[Records excerpted from a collection]
========
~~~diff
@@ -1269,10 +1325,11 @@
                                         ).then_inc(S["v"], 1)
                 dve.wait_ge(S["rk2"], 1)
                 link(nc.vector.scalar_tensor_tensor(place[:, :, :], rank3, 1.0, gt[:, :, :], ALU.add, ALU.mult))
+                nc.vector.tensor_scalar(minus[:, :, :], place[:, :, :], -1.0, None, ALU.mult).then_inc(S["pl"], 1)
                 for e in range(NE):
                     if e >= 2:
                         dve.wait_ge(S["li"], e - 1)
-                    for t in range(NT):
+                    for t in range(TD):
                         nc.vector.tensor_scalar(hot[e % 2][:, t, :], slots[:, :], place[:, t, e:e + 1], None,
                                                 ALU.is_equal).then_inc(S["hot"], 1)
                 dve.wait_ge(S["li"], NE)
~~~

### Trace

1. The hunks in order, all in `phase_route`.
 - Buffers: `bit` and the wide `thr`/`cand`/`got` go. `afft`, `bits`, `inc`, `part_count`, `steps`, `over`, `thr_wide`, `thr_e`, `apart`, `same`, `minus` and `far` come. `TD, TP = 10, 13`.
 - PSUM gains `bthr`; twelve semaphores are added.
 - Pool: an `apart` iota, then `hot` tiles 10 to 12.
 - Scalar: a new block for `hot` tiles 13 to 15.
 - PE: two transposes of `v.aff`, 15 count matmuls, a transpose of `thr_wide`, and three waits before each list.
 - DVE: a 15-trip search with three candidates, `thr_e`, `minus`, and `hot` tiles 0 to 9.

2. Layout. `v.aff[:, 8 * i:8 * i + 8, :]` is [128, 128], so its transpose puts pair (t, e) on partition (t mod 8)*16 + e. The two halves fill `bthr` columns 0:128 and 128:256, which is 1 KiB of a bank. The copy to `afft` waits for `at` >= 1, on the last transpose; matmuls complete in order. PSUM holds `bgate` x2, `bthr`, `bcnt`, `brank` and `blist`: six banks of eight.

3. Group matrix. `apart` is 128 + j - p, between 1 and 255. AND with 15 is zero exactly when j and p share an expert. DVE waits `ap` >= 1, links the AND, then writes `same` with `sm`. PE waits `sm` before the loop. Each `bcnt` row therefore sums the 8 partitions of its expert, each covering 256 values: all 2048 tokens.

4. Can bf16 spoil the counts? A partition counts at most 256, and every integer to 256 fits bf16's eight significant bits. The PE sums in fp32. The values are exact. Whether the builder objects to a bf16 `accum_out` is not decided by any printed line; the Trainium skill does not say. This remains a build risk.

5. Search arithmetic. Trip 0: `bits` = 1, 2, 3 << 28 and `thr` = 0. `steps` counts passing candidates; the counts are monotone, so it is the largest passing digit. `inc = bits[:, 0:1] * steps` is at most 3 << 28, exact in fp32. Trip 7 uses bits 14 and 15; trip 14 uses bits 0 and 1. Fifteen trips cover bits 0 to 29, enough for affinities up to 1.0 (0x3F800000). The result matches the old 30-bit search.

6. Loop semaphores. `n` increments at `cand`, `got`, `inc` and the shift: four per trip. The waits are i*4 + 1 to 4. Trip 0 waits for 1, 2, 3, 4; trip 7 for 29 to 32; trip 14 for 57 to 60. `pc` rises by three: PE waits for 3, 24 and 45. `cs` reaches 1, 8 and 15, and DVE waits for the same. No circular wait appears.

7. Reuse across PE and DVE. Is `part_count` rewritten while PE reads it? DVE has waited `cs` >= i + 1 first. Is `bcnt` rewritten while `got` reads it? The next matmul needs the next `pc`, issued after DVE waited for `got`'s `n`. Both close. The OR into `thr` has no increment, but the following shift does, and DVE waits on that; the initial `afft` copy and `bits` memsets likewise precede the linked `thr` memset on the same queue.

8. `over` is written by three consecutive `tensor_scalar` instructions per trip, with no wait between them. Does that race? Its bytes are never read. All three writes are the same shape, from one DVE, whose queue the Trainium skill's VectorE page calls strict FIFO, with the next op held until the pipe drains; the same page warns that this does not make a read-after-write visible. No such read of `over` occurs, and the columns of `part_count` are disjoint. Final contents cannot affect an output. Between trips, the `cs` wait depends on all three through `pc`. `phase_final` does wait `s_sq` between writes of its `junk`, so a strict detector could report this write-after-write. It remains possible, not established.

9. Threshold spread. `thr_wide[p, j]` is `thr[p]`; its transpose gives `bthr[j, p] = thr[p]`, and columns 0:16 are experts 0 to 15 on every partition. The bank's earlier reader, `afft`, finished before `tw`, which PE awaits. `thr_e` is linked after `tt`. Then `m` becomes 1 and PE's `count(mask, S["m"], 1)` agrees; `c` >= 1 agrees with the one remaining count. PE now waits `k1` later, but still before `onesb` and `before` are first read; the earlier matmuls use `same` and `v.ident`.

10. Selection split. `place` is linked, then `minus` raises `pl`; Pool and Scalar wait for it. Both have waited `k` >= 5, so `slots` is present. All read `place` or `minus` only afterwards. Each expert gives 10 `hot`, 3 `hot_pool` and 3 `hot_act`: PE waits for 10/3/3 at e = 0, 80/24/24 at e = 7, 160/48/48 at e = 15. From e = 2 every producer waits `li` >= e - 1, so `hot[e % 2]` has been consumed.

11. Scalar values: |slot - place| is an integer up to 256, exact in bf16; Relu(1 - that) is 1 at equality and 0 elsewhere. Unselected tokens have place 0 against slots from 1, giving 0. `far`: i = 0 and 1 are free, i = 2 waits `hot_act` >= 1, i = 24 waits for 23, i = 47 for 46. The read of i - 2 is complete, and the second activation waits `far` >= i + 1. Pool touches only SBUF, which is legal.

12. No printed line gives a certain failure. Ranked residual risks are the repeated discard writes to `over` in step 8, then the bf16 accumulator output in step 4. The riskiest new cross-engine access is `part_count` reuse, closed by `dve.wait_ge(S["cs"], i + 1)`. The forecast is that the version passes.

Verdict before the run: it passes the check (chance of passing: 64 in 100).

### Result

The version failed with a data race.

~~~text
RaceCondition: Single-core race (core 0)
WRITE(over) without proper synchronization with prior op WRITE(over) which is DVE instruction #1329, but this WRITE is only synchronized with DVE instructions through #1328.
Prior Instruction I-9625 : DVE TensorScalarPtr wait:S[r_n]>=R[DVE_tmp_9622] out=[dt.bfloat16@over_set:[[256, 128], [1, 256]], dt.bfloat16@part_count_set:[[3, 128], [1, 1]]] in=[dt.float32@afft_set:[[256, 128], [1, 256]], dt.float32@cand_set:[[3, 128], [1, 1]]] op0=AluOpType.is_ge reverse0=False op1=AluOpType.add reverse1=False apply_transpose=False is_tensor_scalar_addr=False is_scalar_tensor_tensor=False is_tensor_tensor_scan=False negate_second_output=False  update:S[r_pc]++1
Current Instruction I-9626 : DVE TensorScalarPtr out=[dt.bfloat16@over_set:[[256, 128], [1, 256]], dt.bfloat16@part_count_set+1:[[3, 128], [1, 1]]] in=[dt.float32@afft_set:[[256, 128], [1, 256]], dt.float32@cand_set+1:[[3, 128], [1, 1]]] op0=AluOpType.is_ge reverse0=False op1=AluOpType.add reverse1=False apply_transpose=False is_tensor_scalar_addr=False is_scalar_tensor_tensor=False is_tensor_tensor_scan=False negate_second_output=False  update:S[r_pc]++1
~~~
========
— WORK ORDER —
Each line above should appear again, reproduced exactly.

— TASK RESULT —
~~~diff
@@ -1269,10 +1325,11 @@
                                         ).then_inc(S["v"], 1)
                 dve.wait_ge(S["rk2"], 1)
                 link(nc.vector.scalar_tensor_tensor(place[:, :, :], rank3, 1.0, gt[:, :, :], ALU.add, ALU.mult))
+                nc.vector.tensor_scalar(minus[:, :, :], place[:, :, :], -1.0, None, ALU.mult).then_inc(S["pl"], 1)
                 for e in range(NE):
                     if e >= 2:
                         dve.wait_ge(S["li"], e - 1)
-                    for t in range(NT):
+                    for t in range(TD):
                         nc.vector.tensor_scalar(hot[e % 2][:, t, :], slots[:, :], place[:, t, e:e + 1], None,
                                                 ALU.is_equal).then_inc(S["hot"], 1)
                 dve.wait_ge(S["li"], NE)
~~~

### Trace

1. The hunks in order, all in `phase_route`.
 - Buffers: `bit` and the wide `thr`/`cand`/`got` go. `afft`, `bits`, `inc`, `part_count`, `steps`, `over`, `thr_wide`, `thr_e`, `apart`, `same`, `minus` and `far` come. `TD, TP = 10, 13`.
 - PSUM gains `bthr`; twelve semaphores are added.
 - Pool: an `apart` iota, then `hot` tiles 10 to 12.
 - Scalar: a new block for `hot` tiles 13 to 15.
 - PE: two transposes of `v.aff`, 15 count matmuls, a transpose of `thr_wide`, and three waits before each list.
 - DVE: a 15-trip search with three candidates, `thr_e`, `minus`, and `hot` tiles 0 to 9.

2. Layout. `v.aff[:, 8 * i:8 * i + 8, :]` is [128, 128], so its transpose puts pair (t, e) on partition (t mod 8)*16 + e. The two halves fill `bthr` columns 0:128 and 128:256, which is 1 KiB of a bank. The copy to `afft` waits for `at` >= 1, on the last transpose; matmuls complete in order. PSUM holds `bgate` x2, `bthr`, `bcnt`, `brank` and `blist`: six banks of eight.

3. Group matrix. `apart` is 128 + j - p, between 1 and 255. AND with 15 is zero exactly when j and p share an expert. DVE waits `ap` >= 1, links the AND, then writes `same` with `sm`. PE waits `sm` before the loop. Each `bcnt` row therefore sums the 8 partitions of its expert, each covering 256 values: all 2048 tokens.

4. Can bf16 spoil the counts? A partition counts at most 256, and every integer to 256 fits bf16's eight significant bits. The PE sums in fp32. The values are exact. Whether the builder objects to a bf16 `accum_out` is not decided by any printed line; the Trainium skill does not say. This remains a build risk.

5. Search arithmetic. Trip 0: `bits` = 1, 2, 3 << 28 and `thr` = 0. `steps` counts passing candidates; the counts are monotone, so it is the largest passing digit. `inc = bits[:, 0:1] * steps` is at most 3 << 28, exact in fp32. Trip 7 uses bits 14 and 15; trip 14 uses bits 0 and 1. Fifteen trips cover bits 0 to 29, enough for affinities up to 1.0 (0x3F800000). The result matches the old 30-bit search.

6. Loop semaphores. `n` increments at `cand`, `got`, `inc` and the shift: four per trip. The waits are i*4 + 1 to 4. Trip 0 waits for 1, 2, 3, 4; trip 7 for 29 to 32; trip 14 for 57 to 60. `pc` rises by three: PE waits for 3, 24 and 45. `cs` reaches 1, 8 and 15, and DVE waits for the same. No circular wait appears.

7. Reuse across PE and DVE. Is `part_count` rewritten while PE reads it? DVE has waited `cs` >= i + 1 first. Is `bcnt` rewritten while `got` reads it? The next matmul needs the next `pc`, issued after DVE waited for `got`'s `n`. Both close. The OR into `thr` has no increment, but the following shift does, and DVE waits on that; the initial `afft` copy and `bits` memsets likewise precede the linked `thr` memset on the same queue.

8. `over` is written by three consecutive `tensor_scalar` instructions per trip, with no wait between them. Does that race? Its bytes are never read. All three writes are the same shape, from one DVE, whose queue the Trainium skill's VectorE page calls strict FIFO, with the next op held until the pipe drains; the same page warns that this does not make a read-after-write visible. No such read of `over` occurs, and the columns of `part_count` are disjoint. Final contents cannot affect an output. Between trips, the `cs` wait depends on all three through `pc`. `phase_final` does wait `s_sq` between writes of its `junk`, so a strict detector could report this write-after-write. It remains possible, not established.

9. Threshold spread. `thr_wide[p, j]` is `thr[p]`; its transpose gives `bthr[j, p] = thr[p]`, and columns 0:16 are experts 0 to 15 on every partition. The bank's earlier reader, `afft`, finished before `tw`, which PE awaits. `thr_e` is linked after `tt`. Then `m` becomes 1 and PE's `count(mask, S["m"], 1)` agrees; `c` >= 1 agrees with the one remaining count. PE now waits `k1` later, but still before `onesb` and `before` are first read; the earlier matmuls use `same` and `v.ident`.

10. Selection split. `place` is linked, then `minus` raises `pl`; Pool and Scalar wait for it. Both have waited `k` >= 5, so `slots` is present. All read `place` or `minus` only afterwards. Each expert gives 10 `hot`, 3 `hot_pool` and 3 `hot_act`: PE waits for 10/3/3 at e = 0, 80/24/24 at e = 7, 160/48/48 at e = 15. From e = 2 every producer waits `li` >= e - 1, so `hot[e % 2]` has been consumed.

11. Scalar values: |slot - place| is an integer up to 256, exact in bf16; Relu(1 - that) is 1 at equality and 0 elsewhere. Unselected tokens have place 0 against slots from 1, giving 0. `far`: i = 0 and 1 are free, i = 2 waits `hot_act` >= 1, i = 24 waits for 23, i = 47 for 46. The read of i - 2 is complete, and the second activation waits `far` >= i + 1. Pool touches only SBUF, which is legal.

12. No printed line gives a certain failure. Ranked residual risks are the repeated discard writes to `over` in step 8, then the bf16 accumulator output in step 4. The riskiest new cross-engine access is `part_count` reuse, closed by `dve.wait_ge(S["cs"], i + 1)`. The forecast is that the version passes.

Verdict before the run: it passes the check (chance of passing: 64 in 100).

### Result

The version failed with a data race.

~~~text
RaceCondition: Single-core race (core 0)
WRITE(over) without proper synchronization with prior op WRITE(over) which is DVE instruction #1329, but this WRITE is only synchronized with DVE instructions through #1328.
Prior Instruction I-9625 : DVE TensorScalarPtr wait:S[r_n]>=R[DVE_tmp_9622] out=[dt.bfloat16@over_set:[[256, 128], [1, 256]], dt.bfloat16@part_count_set:[[3, 128], [1, 1]]] in=[dt.float32@afft_set:[[256, 128], [1, 256]], dt.float32@cand_set:[[3, 128], [1, 1]]] op0=AluOpType.is_ge reverse0=False op1=AluOpType.add reverse1=False apply_transpose=False is_tensor_scalar_addr=False is_scalar_tensor_tensor=False is_tensor_tensor_scan=False negate_second_output=False  update:S[r_pc]++1
Current Instruction I-9626 : DVE TensorScalarPtr out=[dt.bfloat16@over_set:[[256, 128], [1, 256]], dt.bfloat16@part_count_set+1:[[3, 128], [1, 1]]] in=[dt.float32@afft_set:[[256, 128], [1, 256]], dt.float32@cand_set+1:[[3, 128], [1, 1]]] op0=AluOpType.is_ge reverse0=False op1=AluOpType.add reverse1=False apply_transpose=False is_tensor_scalar_addr=False is_scalar_tensor_tensor=False is_tensor_tensor_scan=False negate_second_output=False  update:S[r_pc]++1
~~~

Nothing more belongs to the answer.